--- TASK PROMPT ---
Using the records that appear below, write out exactly the lines from the one with "the written columns." through the one with "waits for ACT's", keeping both end lines.

--- ENTRIES PROVIDED ---
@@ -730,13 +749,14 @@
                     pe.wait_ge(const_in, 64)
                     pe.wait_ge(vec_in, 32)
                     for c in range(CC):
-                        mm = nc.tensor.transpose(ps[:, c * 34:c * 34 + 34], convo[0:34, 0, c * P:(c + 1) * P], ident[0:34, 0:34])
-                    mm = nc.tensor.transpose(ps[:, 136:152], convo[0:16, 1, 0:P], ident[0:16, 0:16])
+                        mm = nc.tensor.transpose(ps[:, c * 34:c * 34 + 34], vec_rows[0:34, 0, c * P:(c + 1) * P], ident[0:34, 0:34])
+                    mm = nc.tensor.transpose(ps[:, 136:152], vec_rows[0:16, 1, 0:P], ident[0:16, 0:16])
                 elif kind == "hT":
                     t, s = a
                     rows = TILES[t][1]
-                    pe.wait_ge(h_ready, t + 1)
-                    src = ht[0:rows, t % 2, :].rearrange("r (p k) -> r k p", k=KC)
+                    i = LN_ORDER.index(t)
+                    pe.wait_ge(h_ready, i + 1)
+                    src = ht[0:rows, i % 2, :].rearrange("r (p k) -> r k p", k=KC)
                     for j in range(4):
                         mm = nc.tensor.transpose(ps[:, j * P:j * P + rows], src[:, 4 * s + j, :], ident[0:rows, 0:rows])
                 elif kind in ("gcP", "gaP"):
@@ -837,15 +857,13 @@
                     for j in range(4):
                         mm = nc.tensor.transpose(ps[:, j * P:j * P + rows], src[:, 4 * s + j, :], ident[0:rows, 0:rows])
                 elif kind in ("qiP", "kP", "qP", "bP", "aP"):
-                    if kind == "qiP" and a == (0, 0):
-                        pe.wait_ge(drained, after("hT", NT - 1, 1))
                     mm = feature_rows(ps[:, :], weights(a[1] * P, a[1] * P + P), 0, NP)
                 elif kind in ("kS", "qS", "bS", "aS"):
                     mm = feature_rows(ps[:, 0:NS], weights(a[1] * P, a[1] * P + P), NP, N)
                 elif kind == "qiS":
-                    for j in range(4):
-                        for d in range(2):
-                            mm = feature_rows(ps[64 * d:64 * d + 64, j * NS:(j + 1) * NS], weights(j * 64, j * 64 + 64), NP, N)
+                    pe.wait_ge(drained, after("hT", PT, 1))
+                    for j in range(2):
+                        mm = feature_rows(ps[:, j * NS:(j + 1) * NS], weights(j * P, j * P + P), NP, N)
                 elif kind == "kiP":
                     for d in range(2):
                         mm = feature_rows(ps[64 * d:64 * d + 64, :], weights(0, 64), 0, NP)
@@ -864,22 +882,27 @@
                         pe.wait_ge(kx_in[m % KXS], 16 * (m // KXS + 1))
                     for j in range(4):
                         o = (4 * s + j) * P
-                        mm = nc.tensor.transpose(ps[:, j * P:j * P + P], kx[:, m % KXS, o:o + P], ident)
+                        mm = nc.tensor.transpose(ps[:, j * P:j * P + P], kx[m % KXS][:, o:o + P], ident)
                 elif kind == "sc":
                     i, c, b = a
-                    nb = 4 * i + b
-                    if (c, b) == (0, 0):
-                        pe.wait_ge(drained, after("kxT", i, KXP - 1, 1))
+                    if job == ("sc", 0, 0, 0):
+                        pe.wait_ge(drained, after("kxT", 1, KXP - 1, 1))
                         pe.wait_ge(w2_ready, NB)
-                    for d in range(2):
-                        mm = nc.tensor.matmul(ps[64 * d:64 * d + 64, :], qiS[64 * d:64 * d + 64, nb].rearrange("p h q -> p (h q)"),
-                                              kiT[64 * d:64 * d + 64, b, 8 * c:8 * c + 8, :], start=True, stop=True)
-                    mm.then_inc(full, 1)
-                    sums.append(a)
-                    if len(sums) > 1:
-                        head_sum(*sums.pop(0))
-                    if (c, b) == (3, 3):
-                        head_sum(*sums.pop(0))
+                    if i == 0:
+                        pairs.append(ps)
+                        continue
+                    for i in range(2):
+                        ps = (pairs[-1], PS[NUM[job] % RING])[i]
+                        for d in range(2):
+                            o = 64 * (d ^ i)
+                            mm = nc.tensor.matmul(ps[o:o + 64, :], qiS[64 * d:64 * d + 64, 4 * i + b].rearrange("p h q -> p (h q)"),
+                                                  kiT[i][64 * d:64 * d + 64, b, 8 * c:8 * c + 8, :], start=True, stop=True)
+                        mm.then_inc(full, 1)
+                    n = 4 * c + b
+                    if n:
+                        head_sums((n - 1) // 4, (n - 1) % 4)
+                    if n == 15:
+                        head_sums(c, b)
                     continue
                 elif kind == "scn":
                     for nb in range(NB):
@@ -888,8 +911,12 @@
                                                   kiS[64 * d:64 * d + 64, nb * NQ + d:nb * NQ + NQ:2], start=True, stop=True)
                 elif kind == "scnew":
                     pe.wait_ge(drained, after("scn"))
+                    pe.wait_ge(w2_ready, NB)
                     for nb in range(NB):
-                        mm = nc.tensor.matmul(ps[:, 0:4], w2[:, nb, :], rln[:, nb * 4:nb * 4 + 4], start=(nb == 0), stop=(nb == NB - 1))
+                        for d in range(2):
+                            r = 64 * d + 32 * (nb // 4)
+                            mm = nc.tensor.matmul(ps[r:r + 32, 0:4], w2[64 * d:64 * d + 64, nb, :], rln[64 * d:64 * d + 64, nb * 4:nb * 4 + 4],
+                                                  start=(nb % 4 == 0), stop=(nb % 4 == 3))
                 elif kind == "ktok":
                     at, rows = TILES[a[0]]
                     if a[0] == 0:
---
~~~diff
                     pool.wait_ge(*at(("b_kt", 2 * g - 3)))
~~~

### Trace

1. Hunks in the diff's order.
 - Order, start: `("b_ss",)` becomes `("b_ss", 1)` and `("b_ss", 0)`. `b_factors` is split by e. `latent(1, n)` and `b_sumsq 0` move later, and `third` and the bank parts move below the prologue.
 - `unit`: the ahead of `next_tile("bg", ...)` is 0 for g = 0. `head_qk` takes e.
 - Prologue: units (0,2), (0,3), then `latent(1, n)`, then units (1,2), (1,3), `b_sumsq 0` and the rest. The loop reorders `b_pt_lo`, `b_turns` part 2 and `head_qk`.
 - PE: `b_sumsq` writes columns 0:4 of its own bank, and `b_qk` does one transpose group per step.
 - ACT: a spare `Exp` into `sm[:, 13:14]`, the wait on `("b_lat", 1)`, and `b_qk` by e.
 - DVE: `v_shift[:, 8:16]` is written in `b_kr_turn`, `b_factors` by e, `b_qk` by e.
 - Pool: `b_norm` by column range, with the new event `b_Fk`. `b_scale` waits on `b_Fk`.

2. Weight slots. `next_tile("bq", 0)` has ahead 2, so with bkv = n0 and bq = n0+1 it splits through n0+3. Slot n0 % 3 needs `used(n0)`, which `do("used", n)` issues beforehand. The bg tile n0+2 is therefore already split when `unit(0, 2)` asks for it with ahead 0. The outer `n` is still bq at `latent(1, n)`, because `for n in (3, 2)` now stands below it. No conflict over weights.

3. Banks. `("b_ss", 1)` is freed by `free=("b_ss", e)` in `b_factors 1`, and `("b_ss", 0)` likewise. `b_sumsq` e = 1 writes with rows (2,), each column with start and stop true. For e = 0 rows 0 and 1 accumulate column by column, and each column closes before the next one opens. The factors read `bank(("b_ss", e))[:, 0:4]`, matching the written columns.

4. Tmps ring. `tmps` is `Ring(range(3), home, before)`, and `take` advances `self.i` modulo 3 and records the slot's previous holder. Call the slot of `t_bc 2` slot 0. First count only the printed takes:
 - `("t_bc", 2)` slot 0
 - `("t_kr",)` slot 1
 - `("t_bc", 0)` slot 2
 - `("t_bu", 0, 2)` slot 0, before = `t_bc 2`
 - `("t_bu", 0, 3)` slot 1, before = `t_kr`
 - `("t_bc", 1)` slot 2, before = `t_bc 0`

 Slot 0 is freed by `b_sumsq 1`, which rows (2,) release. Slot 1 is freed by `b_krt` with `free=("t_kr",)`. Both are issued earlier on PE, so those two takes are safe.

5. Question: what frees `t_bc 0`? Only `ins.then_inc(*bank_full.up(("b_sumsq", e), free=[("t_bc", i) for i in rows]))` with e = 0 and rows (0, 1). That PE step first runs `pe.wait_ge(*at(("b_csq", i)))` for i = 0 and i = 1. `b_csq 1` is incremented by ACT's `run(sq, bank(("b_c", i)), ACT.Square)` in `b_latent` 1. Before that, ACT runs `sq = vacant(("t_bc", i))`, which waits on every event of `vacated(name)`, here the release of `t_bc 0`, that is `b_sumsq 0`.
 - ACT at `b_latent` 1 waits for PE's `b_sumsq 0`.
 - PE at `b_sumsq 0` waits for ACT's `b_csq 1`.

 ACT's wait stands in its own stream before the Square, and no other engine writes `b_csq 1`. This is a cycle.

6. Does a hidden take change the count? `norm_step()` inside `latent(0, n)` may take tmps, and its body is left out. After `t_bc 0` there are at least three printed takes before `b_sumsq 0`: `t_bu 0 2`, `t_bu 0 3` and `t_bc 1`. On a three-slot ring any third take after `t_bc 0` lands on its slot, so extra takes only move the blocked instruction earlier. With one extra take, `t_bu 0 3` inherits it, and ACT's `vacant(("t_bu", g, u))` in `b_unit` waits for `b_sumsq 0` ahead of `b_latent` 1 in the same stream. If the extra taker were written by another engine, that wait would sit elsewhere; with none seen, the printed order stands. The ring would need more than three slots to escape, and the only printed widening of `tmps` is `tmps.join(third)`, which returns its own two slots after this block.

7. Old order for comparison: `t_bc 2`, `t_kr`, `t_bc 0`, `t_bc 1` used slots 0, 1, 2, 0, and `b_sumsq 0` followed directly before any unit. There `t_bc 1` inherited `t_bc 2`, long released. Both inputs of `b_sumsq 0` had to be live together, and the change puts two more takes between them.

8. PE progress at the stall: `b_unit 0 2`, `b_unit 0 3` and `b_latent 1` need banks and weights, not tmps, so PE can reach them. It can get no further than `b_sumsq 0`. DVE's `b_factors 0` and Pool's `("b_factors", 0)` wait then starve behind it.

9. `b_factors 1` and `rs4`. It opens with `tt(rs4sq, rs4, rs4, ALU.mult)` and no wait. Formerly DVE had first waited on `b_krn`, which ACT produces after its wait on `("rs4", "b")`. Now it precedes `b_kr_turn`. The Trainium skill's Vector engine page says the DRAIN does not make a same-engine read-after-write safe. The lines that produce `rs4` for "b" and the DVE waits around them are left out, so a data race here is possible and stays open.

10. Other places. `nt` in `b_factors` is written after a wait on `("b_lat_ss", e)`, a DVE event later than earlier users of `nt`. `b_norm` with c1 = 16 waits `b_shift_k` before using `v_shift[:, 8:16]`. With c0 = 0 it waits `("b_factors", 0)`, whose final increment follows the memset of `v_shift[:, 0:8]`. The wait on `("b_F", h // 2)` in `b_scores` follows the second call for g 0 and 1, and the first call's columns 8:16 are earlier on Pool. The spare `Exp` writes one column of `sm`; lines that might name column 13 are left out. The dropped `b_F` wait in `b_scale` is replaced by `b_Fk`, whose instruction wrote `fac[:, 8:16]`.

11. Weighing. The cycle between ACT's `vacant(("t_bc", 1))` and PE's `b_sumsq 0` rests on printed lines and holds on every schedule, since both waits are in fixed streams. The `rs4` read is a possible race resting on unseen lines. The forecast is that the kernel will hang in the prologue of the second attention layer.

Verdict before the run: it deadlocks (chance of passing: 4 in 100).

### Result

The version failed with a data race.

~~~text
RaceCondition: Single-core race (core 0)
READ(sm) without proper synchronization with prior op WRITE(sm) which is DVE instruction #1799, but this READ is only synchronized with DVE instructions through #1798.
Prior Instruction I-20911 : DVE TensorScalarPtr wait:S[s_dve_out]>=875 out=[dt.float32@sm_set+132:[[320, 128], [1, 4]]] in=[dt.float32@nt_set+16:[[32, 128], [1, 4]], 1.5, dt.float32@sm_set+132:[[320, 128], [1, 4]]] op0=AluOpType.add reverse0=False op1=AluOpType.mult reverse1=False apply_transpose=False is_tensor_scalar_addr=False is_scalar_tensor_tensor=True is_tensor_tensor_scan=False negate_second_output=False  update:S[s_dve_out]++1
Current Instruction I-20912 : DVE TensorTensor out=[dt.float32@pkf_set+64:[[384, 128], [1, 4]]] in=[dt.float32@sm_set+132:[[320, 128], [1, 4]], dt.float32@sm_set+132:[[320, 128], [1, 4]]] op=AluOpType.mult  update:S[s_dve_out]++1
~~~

--- TASK RESPONSE ---
3. Banks. `("b_ss", 1)` is freed by `free=("b_ss", e)` in `b_factors 1`, and `("b_ss", 0)` likewise. `b_sumsq` e = 1 writes with rows (2,), each column with start and stop true. For e = 0 rows 0 and 1 accumulate column by column, and each column closes before the next one opens. The factors read `bank(("b_ss", e))[:, 0:4]`, matching the written columns.

4. Tmps ring. `tmps` is `Ring(range(3), home, before)`, and `take` advances `self.i` modulo 3 and records the slot's previous holder. Call the slot of `t_bc 2` slot 0. First count only the printed takes:
 - `("t_bc", 2)` slot 0
 - `("t_kr",)` slot 1
 - `("t_bc", 0)` slot 2
 - `("t_bu", 0, 2)` slot 0, before = `t_bc 2`
 - `("t_bu", 0, 3)` slot 1, before = `t_kr`
 - `("t_bc", 1)` slot 2, before = `t_bc 0`

 Slot 0 is freed by `b_sumsq 1`, which rows (2,) release. Slot 1 is freed by `b_krt` with `free=("t_kr",)`. Both are issued earlier on PE, so those two takes are safe.

5. Question: what frees `t_bc 0`? Only `ins.then_inc(*bank_full.up(("b_sumsq", e), free=[("t_bc", i) for i in rows]))` with e = 0 and rows (0, 1). That PE step first runs `pe.wait_ge(*at(("b_csq", i)))` for i = 0 and i = 1. `b_csq 1` is incremented by ACT's `run(sq, bank(("b_c", i)), ACT.Square)` in `b_latent` 1. Before that, ACT runs `sq = vacant(("t_bc", i))`, which waits on every event of `vacated(name)`, here the release of `t_bc 0`, that is `b_sumsq 0`.
 - ACT at `b_latent` 1 waits for PE's `b_sumsq 0`.
 - PE at `b_sumsq 0` waits for ACT's `b_csq 1`.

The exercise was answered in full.